(INFORMATION SUPPLIED Opens)

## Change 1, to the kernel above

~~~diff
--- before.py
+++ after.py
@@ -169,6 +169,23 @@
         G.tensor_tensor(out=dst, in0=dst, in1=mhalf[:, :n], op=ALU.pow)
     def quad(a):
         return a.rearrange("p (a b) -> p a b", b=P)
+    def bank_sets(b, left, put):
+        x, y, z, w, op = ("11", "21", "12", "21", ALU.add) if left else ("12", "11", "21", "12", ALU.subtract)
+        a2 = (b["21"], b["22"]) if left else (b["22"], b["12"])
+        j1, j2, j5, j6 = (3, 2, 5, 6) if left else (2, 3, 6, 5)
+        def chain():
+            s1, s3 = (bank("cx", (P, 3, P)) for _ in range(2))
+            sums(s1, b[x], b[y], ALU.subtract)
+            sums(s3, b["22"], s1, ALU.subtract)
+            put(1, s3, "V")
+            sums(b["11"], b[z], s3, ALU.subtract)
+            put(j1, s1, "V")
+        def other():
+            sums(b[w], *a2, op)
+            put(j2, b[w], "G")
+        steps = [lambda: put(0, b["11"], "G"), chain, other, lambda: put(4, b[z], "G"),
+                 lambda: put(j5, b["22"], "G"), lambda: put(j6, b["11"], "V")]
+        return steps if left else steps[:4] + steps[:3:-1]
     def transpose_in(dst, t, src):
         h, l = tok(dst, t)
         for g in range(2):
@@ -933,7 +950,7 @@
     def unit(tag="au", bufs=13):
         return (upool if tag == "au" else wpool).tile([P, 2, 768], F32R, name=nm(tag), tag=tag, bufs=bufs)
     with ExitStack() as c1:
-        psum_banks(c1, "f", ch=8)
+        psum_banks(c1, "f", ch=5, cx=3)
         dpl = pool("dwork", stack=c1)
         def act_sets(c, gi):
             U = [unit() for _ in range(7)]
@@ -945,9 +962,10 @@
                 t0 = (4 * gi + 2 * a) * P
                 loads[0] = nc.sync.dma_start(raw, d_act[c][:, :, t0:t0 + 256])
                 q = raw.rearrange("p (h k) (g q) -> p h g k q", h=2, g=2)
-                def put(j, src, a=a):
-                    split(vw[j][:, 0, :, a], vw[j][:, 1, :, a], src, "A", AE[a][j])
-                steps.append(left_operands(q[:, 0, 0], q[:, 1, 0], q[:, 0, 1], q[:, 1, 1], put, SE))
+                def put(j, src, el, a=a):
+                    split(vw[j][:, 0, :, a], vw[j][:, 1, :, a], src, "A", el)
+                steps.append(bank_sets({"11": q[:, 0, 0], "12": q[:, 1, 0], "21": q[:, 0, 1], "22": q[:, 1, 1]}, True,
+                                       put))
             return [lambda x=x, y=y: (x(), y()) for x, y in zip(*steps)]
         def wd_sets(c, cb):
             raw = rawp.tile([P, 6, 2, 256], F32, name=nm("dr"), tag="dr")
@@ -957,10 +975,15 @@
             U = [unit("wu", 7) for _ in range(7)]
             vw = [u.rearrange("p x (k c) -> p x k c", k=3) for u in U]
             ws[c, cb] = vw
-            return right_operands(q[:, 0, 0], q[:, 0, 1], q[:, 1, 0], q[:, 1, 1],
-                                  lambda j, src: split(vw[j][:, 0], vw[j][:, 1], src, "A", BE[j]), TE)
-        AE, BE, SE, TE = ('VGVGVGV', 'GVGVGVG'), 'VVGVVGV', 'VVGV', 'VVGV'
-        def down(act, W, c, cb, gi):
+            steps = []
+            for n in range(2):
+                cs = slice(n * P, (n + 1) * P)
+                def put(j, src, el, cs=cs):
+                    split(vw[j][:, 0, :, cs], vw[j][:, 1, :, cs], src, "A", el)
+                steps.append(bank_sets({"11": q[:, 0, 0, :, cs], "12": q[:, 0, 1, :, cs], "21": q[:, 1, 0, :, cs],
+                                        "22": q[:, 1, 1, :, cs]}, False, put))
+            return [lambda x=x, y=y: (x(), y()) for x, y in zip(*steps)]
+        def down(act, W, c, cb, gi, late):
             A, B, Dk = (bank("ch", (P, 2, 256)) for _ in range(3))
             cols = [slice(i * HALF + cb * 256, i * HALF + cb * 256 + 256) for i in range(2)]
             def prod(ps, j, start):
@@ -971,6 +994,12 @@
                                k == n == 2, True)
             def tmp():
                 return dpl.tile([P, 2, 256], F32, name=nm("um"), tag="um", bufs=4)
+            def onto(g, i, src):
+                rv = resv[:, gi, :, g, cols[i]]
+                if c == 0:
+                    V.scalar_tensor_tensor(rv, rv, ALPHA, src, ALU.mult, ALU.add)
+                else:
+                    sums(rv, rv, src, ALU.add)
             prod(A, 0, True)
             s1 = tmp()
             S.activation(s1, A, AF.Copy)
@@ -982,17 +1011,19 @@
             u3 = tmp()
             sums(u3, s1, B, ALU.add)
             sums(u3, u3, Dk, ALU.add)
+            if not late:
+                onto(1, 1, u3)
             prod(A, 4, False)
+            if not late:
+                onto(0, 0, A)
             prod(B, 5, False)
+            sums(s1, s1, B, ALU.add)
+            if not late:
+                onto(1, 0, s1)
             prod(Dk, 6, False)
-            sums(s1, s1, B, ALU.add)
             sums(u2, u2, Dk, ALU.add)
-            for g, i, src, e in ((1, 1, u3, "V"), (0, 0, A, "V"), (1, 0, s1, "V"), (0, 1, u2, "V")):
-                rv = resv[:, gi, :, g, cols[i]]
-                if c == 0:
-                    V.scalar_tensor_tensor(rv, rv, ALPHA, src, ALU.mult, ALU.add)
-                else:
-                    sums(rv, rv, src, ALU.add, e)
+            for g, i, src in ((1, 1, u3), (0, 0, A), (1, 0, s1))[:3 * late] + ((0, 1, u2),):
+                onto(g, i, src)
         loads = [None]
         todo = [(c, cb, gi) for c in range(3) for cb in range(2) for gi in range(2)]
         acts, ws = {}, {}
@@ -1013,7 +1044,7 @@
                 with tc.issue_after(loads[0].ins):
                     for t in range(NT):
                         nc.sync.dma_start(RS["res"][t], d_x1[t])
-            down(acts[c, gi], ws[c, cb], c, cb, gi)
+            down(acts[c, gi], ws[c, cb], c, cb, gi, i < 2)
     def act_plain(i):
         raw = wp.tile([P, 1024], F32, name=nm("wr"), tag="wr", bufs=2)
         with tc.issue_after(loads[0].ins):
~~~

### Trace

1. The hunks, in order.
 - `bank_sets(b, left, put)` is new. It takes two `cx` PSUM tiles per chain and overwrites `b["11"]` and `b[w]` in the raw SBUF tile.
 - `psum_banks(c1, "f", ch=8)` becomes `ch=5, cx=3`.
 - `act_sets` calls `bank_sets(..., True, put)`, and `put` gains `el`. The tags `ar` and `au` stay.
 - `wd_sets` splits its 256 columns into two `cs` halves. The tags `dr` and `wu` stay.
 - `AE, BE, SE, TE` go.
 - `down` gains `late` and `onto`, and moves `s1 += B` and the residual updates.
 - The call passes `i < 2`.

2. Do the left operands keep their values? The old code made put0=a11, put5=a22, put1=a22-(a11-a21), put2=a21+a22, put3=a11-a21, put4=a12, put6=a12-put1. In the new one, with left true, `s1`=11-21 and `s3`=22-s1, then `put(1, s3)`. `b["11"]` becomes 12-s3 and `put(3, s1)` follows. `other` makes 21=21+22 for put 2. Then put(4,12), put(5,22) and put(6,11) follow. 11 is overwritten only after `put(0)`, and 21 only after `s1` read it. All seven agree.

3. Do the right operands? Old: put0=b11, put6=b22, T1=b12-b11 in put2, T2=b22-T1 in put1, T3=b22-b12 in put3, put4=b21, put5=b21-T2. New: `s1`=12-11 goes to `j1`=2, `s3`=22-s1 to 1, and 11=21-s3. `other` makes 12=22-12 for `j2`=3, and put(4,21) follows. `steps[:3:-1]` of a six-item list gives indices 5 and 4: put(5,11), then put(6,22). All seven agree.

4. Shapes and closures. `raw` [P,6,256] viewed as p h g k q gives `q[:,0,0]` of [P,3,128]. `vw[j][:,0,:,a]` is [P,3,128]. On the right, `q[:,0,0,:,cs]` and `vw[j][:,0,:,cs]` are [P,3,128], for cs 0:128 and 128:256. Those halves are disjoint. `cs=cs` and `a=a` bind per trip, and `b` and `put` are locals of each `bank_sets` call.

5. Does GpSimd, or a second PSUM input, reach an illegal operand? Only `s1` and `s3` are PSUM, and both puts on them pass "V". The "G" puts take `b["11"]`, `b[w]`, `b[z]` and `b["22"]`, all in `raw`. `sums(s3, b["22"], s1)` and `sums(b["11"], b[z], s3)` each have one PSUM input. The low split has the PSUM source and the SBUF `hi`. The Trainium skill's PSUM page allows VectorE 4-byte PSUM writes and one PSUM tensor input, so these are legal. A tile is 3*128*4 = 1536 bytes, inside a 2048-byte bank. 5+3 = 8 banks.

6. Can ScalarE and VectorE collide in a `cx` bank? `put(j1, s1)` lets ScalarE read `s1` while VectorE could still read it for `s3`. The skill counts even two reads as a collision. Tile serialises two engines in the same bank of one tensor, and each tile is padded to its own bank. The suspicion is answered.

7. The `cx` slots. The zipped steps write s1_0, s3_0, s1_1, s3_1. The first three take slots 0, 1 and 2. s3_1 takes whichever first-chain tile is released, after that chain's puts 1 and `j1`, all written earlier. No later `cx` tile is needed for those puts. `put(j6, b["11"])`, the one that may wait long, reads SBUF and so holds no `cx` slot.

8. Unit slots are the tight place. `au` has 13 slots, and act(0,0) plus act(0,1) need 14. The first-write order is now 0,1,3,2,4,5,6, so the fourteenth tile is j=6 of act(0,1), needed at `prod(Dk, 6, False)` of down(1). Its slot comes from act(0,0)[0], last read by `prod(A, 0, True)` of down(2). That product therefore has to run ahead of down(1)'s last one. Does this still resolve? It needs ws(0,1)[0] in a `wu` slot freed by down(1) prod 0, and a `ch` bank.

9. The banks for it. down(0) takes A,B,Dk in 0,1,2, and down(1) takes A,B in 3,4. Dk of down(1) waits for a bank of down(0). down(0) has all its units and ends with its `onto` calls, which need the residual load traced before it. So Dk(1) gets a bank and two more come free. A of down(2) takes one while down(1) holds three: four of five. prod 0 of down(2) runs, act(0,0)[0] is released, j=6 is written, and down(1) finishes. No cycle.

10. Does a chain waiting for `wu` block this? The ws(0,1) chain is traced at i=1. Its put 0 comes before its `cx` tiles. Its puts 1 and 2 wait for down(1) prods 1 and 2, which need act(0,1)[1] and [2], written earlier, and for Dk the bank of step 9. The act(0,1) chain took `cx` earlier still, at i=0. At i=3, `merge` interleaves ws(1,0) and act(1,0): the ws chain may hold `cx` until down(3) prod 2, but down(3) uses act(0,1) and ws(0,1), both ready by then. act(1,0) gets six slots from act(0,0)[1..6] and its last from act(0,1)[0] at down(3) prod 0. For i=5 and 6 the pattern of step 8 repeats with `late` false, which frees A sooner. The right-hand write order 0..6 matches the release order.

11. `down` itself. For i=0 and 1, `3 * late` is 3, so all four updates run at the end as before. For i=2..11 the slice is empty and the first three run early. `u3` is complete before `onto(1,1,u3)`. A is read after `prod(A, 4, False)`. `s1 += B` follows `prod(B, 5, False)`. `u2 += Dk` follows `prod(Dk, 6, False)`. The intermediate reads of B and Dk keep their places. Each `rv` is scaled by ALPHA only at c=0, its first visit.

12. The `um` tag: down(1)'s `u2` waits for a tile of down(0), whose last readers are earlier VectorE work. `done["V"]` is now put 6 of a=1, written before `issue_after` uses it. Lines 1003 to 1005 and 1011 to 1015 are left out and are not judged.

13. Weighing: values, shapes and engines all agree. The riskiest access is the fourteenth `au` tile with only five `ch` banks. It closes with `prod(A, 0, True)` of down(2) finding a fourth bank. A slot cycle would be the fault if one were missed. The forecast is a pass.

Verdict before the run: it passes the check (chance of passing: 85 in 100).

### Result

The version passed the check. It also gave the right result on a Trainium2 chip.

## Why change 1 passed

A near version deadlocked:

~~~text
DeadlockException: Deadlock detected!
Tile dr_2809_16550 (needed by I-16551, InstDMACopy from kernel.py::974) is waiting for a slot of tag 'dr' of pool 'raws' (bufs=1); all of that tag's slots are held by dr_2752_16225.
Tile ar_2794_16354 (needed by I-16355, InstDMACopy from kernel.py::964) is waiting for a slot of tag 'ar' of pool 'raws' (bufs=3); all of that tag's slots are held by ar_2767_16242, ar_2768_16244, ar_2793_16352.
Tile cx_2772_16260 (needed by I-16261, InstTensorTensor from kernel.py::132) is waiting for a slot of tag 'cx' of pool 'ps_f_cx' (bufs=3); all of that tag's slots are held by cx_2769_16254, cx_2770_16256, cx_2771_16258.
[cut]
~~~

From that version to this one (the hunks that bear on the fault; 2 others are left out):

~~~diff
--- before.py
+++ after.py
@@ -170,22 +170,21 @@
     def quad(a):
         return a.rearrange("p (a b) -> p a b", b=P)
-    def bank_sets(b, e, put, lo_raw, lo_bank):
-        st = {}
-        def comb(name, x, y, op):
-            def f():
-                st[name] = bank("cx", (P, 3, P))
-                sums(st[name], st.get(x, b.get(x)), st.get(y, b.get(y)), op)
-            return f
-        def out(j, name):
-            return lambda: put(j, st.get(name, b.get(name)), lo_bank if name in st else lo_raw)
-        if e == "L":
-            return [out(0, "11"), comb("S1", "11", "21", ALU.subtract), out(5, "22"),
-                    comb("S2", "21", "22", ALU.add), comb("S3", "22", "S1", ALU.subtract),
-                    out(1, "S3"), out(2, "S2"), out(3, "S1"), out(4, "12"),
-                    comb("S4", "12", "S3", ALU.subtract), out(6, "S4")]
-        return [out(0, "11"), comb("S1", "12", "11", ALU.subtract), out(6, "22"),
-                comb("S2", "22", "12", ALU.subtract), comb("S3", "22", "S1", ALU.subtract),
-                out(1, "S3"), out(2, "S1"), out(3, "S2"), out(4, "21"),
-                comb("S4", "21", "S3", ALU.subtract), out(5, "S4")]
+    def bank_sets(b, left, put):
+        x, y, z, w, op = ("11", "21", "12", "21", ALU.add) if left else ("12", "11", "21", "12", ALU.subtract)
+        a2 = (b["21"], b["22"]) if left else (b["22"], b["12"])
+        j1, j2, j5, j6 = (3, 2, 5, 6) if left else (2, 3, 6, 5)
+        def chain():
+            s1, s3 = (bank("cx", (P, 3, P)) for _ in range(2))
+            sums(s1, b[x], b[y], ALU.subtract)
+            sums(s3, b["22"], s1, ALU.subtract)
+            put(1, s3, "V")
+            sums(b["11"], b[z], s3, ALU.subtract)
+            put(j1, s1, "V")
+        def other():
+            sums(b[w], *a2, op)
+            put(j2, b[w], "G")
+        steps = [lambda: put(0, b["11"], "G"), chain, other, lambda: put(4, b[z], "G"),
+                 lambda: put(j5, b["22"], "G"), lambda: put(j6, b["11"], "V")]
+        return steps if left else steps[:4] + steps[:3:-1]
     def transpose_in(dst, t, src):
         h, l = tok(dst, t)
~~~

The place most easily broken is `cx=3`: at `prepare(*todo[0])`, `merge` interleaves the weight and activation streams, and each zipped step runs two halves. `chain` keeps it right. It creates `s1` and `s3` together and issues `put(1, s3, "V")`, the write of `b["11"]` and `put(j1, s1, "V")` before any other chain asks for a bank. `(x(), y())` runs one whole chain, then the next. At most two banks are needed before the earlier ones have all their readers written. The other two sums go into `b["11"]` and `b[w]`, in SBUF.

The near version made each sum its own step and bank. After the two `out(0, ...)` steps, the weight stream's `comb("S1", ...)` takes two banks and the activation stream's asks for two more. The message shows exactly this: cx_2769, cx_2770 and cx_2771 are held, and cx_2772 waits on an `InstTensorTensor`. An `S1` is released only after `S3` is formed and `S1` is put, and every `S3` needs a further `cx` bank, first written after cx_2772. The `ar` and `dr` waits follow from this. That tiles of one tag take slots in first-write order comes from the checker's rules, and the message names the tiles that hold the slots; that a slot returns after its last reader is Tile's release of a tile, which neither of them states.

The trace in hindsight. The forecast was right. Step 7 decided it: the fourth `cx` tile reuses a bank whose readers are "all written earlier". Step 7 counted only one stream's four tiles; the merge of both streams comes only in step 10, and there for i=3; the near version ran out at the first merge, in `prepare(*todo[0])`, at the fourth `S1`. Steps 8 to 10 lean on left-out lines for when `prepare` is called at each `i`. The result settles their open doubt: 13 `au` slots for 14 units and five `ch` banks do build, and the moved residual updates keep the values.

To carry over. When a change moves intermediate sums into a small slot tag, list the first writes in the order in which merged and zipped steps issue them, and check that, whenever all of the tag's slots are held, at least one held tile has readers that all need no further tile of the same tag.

(INFORMATION SUPPLIED Closes)

WHAT TO WORK ON —
Once you have found every line above holding the word "cols", copy those lines.

ANSWER TO THIS TASK —
             cols = [slice(i * HALF + cb * 256, i * HALF + cb * 256 + 256) for i in range(2)]
+                rv = resv[:, gi, :, g, cols[i]]
-                rv = resv[:, gi, :, g, cols[i]]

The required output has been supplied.